_Exercise objective_: Examine the material below and count the lines that hold the word "live". Report only the number.

===== Given records

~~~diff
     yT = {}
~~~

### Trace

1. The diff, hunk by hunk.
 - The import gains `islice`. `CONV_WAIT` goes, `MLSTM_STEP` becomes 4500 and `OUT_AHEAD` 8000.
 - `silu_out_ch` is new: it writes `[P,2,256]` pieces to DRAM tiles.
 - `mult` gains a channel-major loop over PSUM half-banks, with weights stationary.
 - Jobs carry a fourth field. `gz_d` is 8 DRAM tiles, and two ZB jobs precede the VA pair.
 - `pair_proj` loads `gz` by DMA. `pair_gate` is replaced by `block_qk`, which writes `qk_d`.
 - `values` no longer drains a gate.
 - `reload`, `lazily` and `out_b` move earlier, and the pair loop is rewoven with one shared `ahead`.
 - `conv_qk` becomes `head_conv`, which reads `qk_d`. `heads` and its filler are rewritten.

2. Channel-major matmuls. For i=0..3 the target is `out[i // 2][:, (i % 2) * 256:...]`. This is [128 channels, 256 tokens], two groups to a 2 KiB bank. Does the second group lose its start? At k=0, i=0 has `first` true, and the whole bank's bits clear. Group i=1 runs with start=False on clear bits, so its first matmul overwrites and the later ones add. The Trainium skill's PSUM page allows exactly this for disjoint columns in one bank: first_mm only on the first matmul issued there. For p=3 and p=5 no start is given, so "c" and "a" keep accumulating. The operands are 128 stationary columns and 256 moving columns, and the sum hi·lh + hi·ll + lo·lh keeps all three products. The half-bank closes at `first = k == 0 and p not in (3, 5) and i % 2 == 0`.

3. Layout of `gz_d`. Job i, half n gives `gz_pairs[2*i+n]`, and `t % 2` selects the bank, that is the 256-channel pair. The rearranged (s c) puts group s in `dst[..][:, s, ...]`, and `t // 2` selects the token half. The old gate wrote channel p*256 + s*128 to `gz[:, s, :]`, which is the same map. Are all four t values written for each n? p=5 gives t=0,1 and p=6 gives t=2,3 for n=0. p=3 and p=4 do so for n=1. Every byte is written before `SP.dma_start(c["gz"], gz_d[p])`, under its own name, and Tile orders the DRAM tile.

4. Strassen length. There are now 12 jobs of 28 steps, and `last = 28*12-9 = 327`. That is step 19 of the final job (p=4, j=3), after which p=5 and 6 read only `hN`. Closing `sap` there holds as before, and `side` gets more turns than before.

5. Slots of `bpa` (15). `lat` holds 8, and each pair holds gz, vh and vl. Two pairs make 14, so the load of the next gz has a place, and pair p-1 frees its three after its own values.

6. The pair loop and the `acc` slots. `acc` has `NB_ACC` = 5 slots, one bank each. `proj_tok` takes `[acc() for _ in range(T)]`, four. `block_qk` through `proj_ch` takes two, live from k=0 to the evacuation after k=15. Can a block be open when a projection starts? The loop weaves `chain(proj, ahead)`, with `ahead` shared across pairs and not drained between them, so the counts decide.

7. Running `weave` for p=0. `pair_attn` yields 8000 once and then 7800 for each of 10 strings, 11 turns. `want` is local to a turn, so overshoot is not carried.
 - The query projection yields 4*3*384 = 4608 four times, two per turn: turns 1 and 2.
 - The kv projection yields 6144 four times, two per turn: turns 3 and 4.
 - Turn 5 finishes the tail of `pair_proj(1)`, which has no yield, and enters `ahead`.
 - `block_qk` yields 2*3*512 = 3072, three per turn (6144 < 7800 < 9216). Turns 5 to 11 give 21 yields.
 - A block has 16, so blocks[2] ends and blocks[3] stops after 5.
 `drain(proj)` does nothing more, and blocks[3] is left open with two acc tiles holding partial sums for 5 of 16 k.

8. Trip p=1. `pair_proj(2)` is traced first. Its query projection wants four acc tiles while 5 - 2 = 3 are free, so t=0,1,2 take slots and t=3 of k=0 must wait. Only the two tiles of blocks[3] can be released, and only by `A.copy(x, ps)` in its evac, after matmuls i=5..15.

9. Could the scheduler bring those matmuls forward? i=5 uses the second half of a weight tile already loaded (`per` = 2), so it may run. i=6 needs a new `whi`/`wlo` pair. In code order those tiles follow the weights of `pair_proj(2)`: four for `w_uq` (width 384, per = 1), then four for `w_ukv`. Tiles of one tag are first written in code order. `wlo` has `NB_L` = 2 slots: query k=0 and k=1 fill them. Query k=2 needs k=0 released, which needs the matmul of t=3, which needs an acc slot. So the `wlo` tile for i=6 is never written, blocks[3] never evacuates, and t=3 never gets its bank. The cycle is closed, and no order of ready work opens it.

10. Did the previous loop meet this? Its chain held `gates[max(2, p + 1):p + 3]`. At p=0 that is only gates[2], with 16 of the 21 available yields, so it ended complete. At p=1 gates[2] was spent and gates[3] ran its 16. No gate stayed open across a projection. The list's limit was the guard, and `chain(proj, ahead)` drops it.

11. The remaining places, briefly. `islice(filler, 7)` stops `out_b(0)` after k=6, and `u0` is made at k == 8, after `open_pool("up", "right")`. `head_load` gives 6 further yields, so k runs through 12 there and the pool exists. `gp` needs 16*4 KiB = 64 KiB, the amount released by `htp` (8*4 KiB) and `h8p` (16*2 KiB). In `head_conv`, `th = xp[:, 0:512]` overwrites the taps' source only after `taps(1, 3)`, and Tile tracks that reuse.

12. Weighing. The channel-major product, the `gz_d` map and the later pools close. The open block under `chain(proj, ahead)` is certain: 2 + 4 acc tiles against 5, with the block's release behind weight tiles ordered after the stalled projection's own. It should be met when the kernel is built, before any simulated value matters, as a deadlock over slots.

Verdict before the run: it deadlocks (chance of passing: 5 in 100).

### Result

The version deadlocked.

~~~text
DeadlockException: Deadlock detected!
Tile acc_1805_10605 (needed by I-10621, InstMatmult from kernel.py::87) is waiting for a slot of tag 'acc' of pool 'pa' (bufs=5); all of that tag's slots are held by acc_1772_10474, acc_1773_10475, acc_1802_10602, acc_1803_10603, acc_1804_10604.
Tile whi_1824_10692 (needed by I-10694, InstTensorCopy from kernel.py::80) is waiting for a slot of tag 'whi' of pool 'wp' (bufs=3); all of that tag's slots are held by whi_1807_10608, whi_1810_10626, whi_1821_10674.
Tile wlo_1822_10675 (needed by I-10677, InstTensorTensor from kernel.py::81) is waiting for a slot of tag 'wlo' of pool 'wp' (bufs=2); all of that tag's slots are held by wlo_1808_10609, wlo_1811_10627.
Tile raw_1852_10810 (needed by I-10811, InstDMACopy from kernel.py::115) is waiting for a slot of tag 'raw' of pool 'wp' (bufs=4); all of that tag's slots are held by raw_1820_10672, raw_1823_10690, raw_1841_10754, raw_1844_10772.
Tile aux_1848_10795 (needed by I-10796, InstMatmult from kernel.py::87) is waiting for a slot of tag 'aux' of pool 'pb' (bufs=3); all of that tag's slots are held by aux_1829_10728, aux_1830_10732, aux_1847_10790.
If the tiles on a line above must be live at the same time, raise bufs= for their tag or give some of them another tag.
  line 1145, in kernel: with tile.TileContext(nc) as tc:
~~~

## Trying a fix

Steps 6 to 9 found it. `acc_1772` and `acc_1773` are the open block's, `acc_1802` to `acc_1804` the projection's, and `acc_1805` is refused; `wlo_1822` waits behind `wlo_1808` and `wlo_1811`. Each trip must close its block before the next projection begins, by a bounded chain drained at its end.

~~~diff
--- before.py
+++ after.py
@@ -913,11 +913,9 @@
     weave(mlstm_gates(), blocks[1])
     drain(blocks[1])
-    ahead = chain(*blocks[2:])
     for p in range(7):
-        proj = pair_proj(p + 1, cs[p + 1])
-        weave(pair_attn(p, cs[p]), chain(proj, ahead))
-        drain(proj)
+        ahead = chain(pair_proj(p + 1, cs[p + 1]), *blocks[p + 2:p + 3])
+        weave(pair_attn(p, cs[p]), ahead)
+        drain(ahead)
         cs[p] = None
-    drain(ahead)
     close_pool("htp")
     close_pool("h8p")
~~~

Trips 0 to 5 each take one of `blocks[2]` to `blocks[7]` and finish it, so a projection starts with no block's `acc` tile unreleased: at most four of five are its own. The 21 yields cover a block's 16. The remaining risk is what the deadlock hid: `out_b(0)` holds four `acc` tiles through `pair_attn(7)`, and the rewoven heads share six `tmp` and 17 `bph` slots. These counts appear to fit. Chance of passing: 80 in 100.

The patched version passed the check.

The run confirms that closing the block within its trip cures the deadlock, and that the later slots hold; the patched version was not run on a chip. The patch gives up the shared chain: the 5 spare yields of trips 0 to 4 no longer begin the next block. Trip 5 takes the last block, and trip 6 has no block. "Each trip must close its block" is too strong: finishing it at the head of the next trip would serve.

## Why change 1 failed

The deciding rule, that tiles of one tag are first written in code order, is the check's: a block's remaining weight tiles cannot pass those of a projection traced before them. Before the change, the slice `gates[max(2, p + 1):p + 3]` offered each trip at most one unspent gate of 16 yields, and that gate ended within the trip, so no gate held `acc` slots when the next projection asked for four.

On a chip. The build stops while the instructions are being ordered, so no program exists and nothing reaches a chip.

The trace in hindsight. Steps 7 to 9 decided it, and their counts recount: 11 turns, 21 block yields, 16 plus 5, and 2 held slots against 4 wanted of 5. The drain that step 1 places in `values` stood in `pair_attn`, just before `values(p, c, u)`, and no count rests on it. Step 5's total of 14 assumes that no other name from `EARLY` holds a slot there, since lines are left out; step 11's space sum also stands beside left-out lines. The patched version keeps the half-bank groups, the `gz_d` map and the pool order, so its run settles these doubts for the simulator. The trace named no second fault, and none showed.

==========

_Exercise output_: 2